> _Task_: Pick out the lines below with "from" and list them.

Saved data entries
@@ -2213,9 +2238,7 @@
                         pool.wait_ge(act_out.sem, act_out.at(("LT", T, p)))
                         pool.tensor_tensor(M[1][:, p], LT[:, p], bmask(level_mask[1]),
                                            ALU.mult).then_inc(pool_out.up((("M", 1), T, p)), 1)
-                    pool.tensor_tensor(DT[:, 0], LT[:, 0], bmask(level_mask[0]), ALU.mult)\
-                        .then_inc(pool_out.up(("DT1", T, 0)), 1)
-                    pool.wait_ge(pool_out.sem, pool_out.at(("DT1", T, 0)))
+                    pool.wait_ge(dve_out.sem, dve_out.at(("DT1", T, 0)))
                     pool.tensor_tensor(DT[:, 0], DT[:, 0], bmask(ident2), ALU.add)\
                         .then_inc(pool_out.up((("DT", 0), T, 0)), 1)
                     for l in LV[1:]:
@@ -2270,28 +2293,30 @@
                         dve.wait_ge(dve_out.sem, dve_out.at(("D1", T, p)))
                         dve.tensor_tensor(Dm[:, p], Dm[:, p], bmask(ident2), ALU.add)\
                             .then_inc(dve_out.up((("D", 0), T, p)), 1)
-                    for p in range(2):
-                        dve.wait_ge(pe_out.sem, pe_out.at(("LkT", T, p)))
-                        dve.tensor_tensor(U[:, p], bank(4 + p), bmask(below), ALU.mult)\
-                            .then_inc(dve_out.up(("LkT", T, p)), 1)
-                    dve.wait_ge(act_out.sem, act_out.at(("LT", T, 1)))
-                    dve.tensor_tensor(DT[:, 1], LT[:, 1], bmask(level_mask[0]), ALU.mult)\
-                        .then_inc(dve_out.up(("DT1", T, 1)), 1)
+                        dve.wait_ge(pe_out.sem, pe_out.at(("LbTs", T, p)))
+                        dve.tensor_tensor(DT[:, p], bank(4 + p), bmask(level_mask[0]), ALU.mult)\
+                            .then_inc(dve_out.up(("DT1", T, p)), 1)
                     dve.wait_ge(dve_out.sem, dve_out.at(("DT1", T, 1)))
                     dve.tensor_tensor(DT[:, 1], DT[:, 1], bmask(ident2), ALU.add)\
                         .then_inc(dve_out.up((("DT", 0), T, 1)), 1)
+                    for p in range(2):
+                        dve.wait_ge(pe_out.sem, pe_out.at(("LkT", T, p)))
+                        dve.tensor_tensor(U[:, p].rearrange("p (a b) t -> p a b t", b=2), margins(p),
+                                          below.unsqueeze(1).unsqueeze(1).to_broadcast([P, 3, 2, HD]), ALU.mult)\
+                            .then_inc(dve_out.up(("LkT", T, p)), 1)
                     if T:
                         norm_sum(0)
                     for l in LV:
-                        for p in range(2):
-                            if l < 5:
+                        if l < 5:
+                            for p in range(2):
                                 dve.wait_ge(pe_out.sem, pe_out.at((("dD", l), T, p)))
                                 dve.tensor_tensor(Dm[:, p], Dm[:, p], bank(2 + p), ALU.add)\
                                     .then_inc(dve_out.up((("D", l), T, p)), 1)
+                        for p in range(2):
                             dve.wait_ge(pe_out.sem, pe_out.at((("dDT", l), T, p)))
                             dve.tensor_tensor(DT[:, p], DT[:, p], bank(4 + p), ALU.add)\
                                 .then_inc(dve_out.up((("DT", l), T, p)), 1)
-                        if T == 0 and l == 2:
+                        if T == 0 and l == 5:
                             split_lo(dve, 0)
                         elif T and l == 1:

--

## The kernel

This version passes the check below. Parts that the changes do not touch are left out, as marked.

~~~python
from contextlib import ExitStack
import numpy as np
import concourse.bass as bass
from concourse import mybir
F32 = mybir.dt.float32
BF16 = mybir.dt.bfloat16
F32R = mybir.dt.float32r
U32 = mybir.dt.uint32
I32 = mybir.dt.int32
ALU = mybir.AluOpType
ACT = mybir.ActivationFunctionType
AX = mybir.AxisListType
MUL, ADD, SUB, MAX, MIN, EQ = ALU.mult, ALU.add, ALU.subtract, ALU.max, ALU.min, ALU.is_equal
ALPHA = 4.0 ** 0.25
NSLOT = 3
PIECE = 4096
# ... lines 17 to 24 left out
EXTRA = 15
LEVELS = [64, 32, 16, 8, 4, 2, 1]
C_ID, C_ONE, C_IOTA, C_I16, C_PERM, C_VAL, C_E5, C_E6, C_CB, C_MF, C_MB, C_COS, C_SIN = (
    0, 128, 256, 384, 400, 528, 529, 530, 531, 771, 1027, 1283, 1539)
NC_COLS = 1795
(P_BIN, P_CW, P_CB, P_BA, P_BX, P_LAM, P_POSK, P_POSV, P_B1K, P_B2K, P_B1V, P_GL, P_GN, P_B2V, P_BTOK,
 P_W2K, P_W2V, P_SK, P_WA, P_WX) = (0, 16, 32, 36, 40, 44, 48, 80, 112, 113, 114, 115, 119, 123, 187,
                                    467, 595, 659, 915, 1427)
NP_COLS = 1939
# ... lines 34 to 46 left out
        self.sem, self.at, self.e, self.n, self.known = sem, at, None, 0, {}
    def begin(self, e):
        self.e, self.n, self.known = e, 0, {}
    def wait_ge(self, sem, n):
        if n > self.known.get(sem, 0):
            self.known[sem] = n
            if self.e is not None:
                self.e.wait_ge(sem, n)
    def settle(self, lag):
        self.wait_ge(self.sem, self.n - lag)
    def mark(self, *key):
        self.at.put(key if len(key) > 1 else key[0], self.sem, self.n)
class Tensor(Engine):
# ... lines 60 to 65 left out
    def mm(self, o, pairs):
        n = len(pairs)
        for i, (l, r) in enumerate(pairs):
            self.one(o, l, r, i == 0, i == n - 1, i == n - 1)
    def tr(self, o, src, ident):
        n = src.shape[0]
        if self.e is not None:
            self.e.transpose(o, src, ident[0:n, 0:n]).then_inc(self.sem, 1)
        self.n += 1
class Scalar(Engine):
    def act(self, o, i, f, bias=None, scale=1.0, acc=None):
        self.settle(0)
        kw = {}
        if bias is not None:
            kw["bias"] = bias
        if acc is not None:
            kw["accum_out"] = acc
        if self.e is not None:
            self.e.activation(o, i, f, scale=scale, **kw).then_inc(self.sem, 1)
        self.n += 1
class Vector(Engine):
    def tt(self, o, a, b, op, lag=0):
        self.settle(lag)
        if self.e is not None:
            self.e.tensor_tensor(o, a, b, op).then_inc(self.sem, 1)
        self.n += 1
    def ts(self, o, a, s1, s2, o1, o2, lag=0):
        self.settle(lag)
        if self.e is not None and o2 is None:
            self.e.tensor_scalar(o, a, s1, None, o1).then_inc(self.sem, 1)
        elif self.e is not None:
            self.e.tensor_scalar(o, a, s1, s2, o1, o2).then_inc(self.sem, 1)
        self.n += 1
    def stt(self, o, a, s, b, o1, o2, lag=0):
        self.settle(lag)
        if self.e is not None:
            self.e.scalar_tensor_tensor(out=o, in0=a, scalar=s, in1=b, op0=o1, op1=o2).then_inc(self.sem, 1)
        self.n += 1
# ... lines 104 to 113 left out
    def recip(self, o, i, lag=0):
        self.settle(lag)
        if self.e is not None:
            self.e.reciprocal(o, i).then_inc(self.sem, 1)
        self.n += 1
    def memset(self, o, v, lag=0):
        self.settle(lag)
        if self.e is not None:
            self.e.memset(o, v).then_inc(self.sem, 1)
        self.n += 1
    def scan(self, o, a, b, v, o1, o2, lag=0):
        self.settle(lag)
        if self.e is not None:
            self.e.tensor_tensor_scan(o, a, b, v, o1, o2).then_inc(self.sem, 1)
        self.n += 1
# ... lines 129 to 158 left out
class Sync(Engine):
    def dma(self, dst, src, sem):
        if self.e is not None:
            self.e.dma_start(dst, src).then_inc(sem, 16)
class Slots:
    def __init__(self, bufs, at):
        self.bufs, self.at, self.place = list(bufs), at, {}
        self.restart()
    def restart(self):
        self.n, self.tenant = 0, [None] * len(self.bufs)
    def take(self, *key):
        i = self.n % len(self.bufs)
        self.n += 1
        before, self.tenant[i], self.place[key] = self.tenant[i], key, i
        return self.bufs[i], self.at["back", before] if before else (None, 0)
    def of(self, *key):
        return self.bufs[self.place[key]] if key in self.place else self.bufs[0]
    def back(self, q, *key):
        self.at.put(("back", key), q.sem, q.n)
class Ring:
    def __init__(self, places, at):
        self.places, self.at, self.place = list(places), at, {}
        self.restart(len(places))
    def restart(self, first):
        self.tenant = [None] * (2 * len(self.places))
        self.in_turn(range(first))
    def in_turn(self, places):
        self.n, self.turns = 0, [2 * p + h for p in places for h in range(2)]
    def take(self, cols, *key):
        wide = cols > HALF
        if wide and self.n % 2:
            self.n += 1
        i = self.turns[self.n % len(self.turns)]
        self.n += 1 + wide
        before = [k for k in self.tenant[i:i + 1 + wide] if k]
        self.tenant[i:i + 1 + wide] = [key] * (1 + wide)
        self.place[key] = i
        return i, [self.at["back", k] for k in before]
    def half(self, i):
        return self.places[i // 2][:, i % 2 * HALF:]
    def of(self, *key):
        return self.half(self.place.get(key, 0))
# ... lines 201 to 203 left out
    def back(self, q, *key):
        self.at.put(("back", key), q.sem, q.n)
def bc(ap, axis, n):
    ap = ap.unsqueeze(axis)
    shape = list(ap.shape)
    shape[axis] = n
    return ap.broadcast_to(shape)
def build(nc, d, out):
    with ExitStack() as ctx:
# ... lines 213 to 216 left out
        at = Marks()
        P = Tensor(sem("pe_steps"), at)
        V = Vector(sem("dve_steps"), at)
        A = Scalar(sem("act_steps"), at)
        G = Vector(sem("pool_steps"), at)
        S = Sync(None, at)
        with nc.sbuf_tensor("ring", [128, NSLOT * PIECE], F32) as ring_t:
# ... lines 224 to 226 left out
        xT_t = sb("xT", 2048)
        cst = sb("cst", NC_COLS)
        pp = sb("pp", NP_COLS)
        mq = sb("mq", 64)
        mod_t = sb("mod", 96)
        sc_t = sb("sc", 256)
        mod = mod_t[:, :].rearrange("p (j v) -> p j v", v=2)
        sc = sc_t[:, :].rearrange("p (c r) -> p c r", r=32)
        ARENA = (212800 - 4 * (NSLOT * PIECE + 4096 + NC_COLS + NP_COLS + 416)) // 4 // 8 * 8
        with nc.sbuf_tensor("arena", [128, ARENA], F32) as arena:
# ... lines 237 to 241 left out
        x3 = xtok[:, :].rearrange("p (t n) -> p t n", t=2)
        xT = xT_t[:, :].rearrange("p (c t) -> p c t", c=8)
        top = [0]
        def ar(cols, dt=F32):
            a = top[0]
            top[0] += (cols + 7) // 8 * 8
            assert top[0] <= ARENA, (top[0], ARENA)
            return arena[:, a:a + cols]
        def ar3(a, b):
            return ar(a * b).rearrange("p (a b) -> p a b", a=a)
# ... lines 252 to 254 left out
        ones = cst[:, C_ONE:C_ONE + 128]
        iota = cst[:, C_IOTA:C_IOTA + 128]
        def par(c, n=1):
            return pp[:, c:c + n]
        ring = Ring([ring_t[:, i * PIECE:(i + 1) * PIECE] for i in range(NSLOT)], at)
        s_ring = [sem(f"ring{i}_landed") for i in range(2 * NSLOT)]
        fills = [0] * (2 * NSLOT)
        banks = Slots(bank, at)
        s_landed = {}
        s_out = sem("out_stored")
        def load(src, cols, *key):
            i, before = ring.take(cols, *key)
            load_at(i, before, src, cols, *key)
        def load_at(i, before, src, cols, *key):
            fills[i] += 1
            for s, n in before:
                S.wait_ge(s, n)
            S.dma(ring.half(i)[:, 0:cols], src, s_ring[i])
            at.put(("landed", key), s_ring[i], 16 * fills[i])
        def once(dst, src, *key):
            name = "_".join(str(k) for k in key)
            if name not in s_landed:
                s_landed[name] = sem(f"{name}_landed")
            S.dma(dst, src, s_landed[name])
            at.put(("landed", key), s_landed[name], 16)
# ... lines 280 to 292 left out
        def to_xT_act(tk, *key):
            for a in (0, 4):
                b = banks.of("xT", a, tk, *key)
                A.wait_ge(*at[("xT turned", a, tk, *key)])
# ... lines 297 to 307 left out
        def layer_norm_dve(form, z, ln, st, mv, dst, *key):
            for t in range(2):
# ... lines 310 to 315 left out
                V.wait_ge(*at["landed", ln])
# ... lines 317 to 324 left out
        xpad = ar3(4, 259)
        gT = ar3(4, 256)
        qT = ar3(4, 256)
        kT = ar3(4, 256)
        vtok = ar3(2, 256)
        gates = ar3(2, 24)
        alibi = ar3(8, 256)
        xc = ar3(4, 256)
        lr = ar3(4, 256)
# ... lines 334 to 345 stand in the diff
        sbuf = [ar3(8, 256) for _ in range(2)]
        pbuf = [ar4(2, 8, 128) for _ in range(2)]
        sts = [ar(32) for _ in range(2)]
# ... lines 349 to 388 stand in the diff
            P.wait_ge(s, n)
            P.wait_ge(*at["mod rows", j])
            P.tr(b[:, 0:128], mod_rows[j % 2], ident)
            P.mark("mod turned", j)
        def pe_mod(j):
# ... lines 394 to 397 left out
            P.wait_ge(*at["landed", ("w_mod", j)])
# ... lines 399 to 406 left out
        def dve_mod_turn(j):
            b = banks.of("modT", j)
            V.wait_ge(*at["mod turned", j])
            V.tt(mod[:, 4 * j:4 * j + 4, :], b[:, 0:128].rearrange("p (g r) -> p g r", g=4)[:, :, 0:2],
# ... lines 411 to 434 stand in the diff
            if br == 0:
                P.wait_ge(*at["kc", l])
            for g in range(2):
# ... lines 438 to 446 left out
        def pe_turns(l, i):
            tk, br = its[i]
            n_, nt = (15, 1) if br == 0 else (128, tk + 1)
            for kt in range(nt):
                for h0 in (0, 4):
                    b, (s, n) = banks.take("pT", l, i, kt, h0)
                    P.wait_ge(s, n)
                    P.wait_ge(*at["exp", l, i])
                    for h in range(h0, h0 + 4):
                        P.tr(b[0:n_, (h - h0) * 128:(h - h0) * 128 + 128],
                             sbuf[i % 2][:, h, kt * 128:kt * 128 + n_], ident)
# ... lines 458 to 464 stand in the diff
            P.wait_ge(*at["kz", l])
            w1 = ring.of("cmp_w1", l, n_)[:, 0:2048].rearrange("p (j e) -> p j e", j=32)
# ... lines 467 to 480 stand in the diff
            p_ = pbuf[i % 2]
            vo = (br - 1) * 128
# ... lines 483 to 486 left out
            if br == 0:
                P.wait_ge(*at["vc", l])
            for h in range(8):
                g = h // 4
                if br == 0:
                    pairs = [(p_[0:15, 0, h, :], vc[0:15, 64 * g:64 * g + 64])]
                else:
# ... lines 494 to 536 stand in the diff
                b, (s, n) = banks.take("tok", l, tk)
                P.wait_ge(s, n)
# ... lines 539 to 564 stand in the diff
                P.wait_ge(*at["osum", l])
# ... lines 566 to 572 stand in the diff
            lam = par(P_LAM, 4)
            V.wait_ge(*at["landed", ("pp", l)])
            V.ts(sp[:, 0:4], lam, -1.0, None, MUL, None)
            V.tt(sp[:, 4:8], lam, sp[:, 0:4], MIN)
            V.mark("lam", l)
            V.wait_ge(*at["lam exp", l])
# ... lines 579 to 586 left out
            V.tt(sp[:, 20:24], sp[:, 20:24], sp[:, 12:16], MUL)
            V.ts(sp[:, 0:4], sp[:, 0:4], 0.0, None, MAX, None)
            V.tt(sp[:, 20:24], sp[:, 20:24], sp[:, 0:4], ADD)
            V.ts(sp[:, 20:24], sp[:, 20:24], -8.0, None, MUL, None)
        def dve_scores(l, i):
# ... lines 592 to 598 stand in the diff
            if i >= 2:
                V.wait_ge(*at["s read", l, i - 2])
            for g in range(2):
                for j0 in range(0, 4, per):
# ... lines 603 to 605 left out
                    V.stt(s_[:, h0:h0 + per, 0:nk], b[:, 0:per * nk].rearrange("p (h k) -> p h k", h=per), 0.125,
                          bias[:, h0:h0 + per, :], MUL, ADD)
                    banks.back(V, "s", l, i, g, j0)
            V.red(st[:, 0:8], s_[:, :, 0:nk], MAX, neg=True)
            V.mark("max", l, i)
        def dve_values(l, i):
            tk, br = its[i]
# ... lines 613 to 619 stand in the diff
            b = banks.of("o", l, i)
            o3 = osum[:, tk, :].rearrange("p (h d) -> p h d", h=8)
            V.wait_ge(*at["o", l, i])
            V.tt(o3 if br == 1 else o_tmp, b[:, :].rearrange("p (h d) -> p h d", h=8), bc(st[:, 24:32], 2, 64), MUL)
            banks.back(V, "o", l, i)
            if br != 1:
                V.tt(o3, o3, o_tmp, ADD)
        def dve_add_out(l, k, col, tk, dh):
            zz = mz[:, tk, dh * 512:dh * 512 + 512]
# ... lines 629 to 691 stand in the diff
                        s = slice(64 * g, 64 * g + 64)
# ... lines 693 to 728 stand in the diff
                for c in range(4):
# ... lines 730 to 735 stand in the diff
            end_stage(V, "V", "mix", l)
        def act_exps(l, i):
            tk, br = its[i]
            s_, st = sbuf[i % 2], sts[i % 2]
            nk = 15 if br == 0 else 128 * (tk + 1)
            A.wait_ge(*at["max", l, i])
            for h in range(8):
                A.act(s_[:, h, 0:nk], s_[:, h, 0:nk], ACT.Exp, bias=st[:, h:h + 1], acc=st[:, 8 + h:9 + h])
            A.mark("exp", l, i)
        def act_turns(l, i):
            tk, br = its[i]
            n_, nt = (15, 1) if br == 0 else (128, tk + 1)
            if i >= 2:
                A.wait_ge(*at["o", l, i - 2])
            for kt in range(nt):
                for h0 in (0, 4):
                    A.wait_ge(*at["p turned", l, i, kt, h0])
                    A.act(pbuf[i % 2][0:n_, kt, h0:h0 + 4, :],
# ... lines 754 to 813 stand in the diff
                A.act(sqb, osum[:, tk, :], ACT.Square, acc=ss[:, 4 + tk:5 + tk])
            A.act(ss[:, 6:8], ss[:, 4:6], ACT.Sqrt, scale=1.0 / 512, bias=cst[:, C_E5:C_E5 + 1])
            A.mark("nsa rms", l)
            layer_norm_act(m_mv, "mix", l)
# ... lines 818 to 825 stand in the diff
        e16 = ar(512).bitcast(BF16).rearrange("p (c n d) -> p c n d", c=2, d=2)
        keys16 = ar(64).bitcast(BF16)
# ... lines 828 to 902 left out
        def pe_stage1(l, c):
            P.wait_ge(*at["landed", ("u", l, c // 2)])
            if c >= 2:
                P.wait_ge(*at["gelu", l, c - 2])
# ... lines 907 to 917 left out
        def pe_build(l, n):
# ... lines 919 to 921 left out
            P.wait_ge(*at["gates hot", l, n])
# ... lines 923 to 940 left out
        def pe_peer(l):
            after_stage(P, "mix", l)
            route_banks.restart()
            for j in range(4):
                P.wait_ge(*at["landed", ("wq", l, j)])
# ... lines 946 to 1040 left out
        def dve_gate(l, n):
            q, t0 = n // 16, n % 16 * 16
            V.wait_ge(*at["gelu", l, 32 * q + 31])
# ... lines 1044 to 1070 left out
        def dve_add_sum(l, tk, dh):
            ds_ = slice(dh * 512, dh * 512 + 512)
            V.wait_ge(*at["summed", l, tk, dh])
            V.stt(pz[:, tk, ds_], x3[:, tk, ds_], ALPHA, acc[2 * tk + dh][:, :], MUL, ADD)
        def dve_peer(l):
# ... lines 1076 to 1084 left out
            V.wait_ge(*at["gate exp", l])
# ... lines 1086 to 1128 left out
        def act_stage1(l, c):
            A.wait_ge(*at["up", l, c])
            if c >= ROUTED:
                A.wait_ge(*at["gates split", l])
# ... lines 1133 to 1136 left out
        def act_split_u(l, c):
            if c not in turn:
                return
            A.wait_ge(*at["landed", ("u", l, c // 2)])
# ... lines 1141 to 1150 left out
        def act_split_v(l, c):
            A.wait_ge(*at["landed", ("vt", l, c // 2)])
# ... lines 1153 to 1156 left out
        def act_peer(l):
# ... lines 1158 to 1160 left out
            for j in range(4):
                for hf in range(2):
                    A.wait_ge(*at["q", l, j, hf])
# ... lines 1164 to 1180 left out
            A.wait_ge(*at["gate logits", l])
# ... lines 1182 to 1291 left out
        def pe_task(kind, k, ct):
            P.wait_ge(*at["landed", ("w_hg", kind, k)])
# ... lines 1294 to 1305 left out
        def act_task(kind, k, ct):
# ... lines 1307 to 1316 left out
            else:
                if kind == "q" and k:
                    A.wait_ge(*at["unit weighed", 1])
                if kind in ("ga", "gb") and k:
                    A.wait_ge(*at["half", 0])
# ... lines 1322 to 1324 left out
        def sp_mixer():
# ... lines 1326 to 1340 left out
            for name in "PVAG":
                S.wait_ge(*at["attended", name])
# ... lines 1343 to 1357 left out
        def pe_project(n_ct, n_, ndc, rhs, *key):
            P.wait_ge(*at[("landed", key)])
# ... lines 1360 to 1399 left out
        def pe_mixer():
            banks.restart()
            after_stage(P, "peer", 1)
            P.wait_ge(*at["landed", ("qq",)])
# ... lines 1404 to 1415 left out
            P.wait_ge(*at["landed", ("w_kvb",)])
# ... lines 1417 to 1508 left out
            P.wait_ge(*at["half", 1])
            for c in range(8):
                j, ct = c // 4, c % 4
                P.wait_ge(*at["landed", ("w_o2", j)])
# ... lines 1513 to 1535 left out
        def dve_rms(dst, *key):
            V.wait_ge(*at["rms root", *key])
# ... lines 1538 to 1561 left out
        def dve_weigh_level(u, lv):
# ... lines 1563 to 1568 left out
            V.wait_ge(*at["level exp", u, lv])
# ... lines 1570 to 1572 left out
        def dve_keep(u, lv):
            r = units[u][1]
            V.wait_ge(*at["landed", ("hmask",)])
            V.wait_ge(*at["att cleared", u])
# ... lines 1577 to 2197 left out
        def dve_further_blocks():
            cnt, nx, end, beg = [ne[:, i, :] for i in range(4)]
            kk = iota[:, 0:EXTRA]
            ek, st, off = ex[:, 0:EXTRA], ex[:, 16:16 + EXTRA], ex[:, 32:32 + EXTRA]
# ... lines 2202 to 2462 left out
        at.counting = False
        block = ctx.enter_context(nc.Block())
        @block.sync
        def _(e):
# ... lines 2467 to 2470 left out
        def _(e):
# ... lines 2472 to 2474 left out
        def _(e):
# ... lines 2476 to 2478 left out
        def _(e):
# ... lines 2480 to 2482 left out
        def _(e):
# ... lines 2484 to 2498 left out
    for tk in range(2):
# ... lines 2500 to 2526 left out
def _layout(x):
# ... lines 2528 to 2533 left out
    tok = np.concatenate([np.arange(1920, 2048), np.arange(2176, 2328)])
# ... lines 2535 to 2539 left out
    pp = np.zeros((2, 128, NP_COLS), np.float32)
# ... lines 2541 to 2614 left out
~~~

> _Response to this exercise_:
from contextlib import ExitStack
from concourse import mybir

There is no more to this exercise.